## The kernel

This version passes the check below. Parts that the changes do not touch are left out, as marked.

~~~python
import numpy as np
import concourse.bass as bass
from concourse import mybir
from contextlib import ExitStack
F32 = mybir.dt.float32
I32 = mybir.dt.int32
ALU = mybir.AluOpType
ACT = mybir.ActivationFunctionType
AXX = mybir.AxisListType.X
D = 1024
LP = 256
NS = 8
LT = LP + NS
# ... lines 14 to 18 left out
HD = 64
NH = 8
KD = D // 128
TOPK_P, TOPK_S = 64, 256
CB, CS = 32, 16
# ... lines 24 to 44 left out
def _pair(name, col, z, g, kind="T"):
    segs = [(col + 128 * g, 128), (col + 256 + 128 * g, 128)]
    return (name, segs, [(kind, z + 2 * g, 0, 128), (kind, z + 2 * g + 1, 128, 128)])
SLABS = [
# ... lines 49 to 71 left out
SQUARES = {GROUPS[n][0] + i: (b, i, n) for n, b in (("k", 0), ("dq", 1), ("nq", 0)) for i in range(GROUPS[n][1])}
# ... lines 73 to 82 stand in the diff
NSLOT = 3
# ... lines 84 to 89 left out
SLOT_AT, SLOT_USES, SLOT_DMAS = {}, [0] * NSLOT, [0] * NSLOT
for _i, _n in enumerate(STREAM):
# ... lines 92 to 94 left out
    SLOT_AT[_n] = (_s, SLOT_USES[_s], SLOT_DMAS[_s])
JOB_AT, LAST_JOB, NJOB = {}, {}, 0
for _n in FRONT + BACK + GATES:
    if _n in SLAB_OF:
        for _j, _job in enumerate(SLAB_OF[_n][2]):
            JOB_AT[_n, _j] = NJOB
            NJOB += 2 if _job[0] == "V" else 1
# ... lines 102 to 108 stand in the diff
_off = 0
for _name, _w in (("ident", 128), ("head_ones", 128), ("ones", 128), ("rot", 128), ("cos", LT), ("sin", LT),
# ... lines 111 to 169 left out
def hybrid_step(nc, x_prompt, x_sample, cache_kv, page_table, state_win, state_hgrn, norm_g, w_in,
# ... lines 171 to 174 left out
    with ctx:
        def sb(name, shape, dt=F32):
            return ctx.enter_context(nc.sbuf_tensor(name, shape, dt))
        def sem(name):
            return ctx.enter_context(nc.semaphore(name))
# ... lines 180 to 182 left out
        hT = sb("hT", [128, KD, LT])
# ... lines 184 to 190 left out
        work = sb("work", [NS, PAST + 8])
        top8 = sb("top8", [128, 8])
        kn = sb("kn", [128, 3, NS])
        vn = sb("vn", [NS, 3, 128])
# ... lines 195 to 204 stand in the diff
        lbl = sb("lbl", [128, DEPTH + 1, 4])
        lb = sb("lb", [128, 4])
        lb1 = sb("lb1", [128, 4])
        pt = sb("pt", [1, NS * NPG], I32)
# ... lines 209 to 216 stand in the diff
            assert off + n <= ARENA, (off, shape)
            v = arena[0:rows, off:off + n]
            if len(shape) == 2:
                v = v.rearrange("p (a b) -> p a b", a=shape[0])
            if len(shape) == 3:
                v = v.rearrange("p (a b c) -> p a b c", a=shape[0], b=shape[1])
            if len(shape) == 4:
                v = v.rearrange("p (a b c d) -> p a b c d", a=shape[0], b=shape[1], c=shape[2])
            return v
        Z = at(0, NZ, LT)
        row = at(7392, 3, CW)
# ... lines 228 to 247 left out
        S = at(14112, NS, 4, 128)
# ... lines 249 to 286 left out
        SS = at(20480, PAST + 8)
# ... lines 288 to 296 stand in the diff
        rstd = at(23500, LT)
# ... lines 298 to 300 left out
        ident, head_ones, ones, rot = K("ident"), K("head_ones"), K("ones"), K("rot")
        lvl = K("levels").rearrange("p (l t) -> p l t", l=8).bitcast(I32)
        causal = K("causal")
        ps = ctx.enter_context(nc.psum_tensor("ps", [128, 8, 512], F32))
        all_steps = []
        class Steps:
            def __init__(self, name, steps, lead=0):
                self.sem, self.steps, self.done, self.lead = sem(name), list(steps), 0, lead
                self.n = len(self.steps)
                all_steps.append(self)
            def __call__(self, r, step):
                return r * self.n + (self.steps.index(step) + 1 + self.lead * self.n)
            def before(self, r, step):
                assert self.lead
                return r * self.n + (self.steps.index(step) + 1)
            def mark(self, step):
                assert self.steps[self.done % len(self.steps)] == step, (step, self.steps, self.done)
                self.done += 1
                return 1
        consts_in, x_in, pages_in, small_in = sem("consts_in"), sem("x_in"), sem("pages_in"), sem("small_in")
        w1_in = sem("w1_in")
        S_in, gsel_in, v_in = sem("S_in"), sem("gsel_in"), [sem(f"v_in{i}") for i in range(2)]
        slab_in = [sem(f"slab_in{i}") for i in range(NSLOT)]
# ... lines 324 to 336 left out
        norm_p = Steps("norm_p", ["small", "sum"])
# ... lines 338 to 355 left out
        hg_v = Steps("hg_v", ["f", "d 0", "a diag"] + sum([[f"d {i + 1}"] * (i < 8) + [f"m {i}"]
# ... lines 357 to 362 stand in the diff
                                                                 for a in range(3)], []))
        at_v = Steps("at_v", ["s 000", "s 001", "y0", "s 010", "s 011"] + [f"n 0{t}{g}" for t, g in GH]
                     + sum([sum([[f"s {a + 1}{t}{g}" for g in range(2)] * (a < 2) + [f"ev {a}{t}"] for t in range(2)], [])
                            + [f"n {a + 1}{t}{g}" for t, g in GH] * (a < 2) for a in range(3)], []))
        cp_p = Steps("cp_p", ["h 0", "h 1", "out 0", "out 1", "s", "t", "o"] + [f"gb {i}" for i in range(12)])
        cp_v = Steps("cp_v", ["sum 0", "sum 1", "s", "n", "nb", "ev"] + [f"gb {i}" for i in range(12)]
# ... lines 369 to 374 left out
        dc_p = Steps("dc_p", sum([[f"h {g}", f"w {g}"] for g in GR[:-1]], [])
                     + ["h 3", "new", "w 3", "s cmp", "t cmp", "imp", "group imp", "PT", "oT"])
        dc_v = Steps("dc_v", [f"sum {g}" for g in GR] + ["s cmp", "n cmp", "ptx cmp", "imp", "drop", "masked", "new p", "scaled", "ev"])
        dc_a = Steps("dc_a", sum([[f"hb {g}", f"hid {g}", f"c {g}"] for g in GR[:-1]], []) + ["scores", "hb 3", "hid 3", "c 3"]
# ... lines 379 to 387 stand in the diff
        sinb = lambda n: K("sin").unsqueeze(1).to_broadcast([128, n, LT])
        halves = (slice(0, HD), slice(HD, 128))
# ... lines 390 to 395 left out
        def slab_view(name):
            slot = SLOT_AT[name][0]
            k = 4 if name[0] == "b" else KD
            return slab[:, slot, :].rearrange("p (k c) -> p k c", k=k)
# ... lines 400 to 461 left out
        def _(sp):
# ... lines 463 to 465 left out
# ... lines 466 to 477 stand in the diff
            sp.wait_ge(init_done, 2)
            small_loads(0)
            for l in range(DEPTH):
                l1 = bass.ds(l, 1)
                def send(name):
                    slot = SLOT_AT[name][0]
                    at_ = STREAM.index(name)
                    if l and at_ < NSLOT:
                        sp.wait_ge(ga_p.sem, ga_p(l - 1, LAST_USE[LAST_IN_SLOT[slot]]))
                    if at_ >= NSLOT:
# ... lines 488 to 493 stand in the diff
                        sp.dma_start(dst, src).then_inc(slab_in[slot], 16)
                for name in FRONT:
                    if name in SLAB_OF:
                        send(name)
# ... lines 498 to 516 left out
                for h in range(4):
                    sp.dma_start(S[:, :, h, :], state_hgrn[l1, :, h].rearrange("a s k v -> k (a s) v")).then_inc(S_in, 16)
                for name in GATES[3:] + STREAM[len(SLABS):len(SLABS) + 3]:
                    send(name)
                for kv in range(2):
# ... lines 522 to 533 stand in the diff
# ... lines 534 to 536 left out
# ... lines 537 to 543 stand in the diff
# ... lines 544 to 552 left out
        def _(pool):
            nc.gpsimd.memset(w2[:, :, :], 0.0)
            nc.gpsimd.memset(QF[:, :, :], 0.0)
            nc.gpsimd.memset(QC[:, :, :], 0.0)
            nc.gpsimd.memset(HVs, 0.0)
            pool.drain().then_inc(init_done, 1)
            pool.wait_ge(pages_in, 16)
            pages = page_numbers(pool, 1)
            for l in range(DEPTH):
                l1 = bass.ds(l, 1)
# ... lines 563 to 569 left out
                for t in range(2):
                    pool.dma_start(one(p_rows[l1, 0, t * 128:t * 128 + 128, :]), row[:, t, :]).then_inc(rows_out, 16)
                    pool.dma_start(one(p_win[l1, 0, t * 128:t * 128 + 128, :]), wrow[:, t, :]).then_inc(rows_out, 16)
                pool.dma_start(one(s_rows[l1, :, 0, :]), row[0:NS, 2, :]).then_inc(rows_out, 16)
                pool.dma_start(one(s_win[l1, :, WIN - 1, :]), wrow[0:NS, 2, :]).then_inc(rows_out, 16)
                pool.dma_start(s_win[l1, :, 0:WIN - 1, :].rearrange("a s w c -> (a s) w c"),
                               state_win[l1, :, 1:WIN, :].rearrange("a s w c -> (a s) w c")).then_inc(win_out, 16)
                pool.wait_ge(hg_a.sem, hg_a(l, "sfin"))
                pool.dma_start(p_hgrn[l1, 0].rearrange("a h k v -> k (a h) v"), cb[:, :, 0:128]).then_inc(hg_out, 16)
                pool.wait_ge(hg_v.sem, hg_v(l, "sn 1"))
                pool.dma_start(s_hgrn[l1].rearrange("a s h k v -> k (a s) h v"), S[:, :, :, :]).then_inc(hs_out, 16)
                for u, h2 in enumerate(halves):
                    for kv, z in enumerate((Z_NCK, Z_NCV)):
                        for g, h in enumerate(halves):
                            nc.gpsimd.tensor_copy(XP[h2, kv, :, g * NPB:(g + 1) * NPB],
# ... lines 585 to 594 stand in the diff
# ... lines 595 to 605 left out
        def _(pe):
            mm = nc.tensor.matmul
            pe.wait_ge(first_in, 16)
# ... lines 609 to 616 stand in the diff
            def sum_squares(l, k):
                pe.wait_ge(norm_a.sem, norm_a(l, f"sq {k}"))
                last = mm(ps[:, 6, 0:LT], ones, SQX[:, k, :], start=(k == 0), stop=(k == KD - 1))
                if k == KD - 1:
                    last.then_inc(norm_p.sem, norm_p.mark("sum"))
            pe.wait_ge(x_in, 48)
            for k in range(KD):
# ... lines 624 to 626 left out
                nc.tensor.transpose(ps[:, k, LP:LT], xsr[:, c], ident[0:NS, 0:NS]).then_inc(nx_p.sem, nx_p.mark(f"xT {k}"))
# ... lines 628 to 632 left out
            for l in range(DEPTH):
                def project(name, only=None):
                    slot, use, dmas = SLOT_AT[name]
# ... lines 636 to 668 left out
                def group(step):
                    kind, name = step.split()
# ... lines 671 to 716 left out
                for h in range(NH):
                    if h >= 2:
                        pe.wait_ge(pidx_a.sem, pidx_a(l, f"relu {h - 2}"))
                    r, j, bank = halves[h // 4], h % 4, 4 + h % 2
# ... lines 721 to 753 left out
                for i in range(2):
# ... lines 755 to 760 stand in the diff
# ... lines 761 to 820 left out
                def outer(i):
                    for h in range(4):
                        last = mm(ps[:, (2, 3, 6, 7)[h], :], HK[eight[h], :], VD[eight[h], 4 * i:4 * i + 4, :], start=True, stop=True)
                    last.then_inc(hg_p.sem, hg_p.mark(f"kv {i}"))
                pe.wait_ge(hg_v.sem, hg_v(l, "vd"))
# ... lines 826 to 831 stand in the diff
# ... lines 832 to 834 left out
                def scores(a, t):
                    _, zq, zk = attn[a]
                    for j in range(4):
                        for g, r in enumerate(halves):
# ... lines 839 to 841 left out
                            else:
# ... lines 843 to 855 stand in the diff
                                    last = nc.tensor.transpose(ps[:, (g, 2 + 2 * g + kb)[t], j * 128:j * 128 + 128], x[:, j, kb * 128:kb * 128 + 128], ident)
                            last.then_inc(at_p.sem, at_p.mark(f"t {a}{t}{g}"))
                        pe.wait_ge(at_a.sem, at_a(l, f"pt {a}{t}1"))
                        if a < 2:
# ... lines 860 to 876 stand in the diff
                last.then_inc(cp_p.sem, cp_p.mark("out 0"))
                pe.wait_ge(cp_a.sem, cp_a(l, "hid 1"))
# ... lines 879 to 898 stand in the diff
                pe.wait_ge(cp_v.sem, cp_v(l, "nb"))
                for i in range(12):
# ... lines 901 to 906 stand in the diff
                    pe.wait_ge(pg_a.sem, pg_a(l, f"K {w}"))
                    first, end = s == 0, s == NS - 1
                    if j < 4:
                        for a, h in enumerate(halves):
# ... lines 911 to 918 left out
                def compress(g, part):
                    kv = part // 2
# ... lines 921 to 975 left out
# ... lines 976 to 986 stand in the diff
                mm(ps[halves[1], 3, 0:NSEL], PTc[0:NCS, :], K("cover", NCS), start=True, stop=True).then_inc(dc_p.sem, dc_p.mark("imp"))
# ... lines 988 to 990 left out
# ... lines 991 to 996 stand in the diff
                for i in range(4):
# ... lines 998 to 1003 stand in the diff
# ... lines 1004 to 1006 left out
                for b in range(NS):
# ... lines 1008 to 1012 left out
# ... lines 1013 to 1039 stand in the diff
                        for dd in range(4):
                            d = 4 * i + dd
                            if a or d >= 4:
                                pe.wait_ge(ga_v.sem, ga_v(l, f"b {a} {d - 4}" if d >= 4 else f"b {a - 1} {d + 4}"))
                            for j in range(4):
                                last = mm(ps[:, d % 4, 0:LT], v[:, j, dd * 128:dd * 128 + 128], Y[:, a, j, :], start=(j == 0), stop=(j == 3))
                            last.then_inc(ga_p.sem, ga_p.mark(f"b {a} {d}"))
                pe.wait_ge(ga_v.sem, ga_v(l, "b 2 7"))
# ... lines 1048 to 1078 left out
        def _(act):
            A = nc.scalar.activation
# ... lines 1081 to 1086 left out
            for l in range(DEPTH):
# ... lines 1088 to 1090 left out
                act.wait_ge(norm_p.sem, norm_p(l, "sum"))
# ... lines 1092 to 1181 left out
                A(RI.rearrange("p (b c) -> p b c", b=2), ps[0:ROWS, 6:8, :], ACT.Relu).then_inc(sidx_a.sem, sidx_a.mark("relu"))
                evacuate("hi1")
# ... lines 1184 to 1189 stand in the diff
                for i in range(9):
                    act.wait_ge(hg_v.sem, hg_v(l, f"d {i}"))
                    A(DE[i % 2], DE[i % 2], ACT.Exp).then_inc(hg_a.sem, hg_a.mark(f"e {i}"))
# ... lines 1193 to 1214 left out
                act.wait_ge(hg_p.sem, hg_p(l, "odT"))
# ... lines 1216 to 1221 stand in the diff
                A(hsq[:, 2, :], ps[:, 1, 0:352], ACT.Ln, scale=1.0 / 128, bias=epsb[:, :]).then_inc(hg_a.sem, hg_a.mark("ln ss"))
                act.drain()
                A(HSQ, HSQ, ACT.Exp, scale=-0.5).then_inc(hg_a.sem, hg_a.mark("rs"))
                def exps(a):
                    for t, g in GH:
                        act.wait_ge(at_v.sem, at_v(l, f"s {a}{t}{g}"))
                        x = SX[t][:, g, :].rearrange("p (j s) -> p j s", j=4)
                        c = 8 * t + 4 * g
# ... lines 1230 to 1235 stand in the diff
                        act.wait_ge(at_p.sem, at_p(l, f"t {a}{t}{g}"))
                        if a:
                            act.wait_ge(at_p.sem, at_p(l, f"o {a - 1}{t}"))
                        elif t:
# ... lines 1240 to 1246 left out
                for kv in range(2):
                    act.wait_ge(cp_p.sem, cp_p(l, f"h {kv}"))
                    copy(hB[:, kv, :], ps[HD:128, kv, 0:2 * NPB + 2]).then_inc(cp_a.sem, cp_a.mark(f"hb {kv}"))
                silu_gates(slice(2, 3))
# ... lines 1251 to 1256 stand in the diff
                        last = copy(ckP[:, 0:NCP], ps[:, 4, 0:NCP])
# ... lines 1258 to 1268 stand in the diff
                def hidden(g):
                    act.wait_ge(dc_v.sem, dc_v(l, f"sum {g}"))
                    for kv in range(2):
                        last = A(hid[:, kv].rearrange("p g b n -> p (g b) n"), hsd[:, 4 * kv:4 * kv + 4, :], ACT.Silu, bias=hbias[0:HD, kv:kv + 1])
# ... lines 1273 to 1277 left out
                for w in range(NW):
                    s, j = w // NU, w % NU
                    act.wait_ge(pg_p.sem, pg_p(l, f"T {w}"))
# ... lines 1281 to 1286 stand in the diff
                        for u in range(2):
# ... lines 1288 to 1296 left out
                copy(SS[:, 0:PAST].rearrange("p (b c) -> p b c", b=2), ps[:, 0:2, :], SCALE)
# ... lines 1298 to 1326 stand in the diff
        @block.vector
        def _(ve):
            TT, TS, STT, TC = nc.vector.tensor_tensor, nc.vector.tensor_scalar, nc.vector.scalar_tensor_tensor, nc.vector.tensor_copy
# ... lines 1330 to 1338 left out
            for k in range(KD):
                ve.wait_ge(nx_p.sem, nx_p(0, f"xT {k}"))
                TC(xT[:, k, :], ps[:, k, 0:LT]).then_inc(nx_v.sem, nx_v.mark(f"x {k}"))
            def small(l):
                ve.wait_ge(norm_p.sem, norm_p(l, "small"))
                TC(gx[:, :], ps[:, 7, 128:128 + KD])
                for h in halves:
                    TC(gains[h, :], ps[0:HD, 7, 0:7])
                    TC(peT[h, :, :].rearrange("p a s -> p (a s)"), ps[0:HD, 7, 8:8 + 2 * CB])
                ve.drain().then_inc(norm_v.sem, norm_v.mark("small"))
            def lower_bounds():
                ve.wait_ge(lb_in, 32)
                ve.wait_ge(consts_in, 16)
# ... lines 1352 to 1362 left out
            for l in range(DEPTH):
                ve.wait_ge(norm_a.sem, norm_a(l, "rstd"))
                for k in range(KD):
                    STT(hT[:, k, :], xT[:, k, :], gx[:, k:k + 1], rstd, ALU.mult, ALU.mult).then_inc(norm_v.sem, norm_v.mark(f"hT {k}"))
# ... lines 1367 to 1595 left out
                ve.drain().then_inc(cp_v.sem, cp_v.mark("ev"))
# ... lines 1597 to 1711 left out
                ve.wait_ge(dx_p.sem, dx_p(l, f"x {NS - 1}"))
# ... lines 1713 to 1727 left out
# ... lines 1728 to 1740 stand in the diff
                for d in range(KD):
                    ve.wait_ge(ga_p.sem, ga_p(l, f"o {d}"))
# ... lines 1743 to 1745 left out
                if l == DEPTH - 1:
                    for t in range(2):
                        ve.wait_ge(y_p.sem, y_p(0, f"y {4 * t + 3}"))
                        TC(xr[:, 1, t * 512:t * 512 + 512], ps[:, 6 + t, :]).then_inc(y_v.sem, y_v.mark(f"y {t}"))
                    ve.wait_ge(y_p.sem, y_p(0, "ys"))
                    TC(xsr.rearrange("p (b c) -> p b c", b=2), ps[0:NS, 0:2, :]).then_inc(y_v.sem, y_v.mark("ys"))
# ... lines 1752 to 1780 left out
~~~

== == ==

WORK TO BE COMPLETED >> Set the lines down exactly, from the first line of the records to the line where "# ... lines 184 to 190 left out" appears, with both ends kept.

RESPONSE TO THIS TASK >>
## The kernel

This version passes the check below. Parts that the changes do not touch are left out, as marked.

~~~python
import numpy as np
import concourse.bass as bass
from concourse import mybir
from contextlib import ExitStack
F32 = mybir.dt.float32
I32 = mybir.dt.int32
ALU = mybir.AluOpType
ACT = mybir.ActivationFunctionType
AXX = mybir.AxisListType.X
D = 1024
LP = 256
NS = 8
LT = LP + NS
# ... lines 14 to 18 left out
HD = 64
NH = 8
KD = D // 128
TOPK_P, TOPK_S = 64, 256
CB, CS = 32, 16
# ... lines 24 to 44 left out
def _pair(name, col, z, g, kind="T"):
    segs = [(col + 128 * g, 128), (col + 256 + 128 * g, 128)]
    return (name, segs, [(kind, z + 2 * g, 0, 128), (kind, z + 2 * g + 1, 128, 128)])
SLABS = [
# ... lines 49 to 71 left out
SQUARES = {GROUPS[n][0] + i: (b, i, n) for n, b in (("k", 0), ("dq", 1), ("nq", 0)) for i in range(GROUPS[n][1])}
# ... lines 73 to 82 stand in the diff
NSLOT = 3
# ... lines 84 to 89 left out
SLOT_AT, SLOT_USES, SLOT_DMAS = {}, [0] * NSLOT, [0] * NSLOT
for _i, _n in enumerate(STREAM):
# ... lines 92 to 94 left out
    SLOT_AT[_n] = (_s, SLOT_USES[_s], SLOT_DMAS[_s])
JOB_AT, LAST_JOB, NJOB = {}, {}, 0
for _n in FRONT + BACK + GATES:
    if _n in SLAB_OF:
        for _j, _job in enumerate(SLAB_OF[_n][2]):
            JOB_AT[_n, _j] = NJOB
            NJOB += 2 if _job[0] == "V" else 1
# ... lines 102 to 108 stand in the diff
_off = 0
for _name, _w in (("ident", 128), ("head_ones", 128), ("ones", 128), ("rot", 128), ("cos", LT), ("sin", LT),
# ... lines 111 to 169 left out
def hybrid_step(nc, x_prompt, x_sample, cache_kv, page_table, state_win, state_hgrn, norm_g, w_in,
# ... lines 171 to 174 left out
    with ctx:
        def sb(name, shape, dt=F32):
            return ctx.enter_context(nc.sbuf_tensor(name, shape, dt))
        def sem(name):
            return ctx.enter_context(nc.semaphore(name))
# ... lines 180 to 182 left out
        hT = sb("hT", [128, KD, LT])
# ... lines 184 to 190 left out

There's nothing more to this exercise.